Collected data:
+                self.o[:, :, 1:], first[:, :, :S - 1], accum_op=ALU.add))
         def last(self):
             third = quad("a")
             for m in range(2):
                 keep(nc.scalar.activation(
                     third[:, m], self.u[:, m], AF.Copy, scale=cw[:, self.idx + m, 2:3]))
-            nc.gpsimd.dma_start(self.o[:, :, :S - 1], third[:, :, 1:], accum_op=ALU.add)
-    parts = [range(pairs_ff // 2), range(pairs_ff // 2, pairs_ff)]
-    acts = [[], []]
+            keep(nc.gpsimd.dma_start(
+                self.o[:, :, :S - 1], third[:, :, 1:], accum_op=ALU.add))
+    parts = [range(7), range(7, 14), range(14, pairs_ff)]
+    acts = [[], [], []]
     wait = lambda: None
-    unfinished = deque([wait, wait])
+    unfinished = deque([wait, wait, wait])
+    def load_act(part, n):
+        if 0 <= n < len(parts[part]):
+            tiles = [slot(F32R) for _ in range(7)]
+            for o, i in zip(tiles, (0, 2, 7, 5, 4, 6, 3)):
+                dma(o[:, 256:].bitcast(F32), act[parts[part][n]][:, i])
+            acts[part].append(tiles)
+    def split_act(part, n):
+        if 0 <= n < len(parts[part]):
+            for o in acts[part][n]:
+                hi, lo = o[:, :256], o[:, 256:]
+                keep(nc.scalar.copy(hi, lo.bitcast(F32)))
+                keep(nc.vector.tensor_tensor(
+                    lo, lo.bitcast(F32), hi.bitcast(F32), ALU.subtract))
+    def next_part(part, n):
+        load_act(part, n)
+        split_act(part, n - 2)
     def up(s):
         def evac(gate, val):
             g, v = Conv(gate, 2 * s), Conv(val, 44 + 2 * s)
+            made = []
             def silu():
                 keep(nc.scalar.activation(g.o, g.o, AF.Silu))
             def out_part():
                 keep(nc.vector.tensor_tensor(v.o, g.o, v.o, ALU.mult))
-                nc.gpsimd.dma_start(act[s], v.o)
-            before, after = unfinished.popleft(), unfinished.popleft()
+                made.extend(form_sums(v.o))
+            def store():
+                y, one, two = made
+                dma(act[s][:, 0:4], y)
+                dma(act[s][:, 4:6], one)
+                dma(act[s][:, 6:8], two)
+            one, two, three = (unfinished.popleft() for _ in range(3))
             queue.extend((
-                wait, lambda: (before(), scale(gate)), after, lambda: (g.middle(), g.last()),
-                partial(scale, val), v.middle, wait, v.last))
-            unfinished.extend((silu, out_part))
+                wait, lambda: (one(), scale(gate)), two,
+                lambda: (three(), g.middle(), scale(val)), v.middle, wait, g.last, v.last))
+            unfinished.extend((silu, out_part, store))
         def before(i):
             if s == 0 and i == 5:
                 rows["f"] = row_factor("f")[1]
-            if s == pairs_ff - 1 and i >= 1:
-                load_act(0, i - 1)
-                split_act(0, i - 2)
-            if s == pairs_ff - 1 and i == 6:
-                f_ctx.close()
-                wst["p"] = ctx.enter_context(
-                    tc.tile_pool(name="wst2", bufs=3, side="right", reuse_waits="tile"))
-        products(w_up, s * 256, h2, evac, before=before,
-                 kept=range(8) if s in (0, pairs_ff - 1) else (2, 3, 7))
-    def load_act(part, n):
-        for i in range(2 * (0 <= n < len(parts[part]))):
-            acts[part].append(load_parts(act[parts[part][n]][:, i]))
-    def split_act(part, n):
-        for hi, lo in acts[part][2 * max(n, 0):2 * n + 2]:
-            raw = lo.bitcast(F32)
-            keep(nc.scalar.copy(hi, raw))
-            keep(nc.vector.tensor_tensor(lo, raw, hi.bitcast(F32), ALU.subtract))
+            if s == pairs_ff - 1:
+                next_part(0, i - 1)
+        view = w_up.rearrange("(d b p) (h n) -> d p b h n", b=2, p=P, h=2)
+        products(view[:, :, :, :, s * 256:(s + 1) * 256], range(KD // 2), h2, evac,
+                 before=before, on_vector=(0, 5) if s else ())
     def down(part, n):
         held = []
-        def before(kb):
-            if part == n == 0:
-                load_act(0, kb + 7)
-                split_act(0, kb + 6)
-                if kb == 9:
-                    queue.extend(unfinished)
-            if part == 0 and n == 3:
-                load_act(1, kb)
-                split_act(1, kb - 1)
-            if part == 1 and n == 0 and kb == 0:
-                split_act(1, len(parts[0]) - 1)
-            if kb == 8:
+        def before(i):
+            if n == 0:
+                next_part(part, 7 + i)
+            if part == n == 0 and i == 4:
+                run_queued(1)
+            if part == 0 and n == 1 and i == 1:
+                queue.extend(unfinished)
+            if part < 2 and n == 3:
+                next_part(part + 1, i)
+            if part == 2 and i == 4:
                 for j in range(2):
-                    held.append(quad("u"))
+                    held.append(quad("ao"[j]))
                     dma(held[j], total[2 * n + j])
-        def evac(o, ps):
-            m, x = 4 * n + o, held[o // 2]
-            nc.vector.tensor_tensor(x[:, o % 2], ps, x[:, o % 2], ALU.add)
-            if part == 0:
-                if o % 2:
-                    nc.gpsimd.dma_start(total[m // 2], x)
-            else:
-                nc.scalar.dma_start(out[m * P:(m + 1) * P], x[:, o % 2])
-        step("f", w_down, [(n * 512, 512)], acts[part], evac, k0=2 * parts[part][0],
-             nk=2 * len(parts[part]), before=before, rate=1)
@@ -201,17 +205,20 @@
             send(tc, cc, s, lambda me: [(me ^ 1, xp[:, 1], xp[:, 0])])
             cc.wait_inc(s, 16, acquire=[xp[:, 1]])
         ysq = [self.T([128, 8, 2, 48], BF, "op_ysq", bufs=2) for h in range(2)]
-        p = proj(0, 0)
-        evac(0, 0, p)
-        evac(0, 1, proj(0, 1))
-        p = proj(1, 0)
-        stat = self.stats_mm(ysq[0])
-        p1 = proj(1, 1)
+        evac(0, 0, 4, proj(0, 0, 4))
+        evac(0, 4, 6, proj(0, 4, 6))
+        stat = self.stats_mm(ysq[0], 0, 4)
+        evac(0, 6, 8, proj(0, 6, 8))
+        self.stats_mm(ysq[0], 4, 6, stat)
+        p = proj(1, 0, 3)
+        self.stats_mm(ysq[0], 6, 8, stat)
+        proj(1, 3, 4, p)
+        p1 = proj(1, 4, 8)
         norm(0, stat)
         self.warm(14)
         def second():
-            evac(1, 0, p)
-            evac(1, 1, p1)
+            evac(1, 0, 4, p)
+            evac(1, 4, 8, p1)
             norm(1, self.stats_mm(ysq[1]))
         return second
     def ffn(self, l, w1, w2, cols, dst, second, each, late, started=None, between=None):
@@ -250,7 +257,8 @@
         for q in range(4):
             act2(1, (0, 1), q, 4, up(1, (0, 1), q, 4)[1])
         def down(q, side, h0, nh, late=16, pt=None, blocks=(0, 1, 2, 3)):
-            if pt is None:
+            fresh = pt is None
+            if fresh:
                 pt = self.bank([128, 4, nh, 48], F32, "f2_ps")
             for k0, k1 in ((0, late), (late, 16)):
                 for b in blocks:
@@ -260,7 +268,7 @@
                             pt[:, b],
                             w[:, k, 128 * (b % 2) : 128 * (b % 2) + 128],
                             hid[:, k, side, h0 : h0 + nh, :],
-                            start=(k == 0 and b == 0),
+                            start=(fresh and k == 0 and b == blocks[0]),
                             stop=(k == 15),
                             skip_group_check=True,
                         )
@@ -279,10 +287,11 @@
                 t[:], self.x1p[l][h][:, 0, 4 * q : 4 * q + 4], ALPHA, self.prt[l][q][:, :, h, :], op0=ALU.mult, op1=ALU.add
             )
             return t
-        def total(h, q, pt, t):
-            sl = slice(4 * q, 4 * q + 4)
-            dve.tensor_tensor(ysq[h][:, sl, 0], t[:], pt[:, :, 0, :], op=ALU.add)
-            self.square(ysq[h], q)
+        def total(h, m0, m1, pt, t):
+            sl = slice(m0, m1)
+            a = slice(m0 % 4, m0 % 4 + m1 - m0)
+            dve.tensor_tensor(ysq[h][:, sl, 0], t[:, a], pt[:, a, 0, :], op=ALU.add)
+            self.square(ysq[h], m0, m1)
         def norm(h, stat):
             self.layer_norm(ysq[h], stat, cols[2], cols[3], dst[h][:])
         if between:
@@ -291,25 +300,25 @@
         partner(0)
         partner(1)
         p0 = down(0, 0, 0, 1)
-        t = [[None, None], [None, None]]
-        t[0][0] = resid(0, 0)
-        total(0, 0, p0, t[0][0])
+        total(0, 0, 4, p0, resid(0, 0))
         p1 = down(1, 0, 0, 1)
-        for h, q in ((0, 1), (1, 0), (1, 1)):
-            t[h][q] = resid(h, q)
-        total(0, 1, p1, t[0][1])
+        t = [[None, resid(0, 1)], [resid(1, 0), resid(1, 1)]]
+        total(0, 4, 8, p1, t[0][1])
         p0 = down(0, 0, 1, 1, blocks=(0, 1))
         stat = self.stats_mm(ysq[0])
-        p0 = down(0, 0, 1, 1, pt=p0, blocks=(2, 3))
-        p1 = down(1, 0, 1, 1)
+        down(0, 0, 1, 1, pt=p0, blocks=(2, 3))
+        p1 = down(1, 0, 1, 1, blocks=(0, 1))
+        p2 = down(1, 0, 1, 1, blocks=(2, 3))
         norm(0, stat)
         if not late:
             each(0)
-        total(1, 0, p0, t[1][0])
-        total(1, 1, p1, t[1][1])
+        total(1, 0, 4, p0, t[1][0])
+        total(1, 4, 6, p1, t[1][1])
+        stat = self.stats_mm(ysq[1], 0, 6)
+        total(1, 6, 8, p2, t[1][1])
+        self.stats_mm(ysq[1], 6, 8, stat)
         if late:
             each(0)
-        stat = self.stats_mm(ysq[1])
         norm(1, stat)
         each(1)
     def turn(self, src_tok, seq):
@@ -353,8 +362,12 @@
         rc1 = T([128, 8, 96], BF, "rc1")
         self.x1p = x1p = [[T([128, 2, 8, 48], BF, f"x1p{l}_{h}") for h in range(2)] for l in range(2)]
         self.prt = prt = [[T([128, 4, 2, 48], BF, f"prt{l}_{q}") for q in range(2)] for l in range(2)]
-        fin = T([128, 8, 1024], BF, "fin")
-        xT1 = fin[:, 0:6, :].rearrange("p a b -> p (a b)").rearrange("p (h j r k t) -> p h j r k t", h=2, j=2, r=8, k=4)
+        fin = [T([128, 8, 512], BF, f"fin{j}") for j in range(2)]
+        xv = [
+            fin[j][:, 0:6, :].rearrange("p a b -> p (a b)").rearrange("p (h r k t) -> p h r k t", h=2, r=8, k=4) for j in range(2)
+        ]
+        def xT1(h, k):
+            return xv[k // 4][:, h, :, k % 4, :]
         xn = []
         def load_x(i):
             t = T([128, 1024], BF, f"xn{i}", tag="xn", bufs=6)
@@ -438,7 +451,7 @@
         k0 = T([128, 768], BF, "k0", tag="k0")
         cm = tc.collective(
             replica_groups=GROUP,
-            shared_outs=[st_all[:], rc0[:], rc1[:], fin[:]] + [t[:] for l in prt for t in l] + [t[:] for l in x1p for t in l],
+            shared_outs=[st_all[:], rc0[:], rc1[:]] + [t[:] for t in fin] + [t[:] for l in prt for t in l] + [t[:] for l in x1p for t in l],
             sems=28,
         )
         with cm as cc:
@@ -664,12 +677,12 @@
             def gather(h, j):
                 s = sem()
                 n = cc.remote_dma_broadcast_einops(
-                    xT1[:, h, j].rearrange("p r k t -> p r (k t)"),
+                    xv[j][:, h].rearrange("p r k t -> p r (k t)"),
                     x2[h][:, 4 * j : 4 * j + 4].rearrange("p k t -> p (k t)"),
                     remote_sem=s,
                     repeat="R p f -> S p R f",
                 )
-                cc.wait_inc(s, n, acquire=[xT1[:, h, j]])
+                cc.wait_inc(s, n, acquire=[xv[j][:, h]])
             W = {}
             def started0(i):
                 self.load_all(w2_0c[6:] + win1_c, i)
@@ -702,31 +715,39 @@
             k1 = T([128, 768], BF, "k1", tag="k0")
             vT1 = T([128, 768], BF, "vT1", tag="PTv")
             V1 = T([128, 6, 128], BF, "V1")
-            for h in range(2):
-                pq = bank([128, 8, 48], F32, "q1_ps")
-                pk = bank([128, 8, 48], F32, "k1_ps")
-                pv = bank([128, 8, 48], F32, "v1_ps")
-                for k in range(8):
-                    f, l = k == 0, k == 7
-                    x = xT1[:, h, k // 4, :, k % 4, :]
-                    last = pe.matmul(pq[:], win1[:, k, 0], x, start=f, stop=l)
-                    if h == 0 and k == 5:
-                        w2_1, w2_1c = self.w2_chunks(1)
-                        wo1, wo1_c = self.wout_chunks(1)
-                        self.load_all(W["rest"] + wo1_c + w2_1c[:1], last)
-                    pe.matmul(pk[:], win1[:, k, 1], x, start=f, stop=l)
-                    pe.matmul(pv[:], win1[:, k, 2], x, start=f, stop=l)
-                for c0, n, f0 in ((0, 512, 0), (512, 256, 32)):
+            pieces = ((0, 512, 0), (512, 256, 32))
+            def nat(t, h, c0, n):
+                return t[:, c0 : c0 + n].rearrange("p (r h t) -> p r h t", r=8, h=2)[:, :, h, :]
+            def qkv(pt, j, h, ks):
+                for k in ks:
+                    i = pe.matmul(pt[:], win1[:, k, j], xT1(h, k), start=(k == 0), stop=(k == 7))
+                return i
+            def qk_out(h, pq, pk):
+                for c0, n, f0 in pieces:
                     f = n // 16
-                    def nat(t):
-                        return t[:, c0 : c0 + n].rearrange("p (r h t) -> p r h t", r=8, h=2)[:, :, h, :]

* **WHAT YOU WILL DO**
Copy out the range of lines above starting at the line with "proj(1, 0, 3)" and ending at the line with "return second", exactly and including both.

* **ANSWER BELOW**
+        p = proj(1, 0, 3)
+        self.stats_mm(ysq[0], 6, 8, stat)
+        proj(1, 3, 4, p)
+        p1 = proj(1, 4, 8)
         norm(0, stat)
         self.warm(14)
         def second():
-            evac(1, 0, p)
-            evac(1, 1, p1)
+            evac(1, 0, 4, p)
+            evac(1, 4, 8, p1)
             norm(1, self.stats_mm(ysq[1]))
         return second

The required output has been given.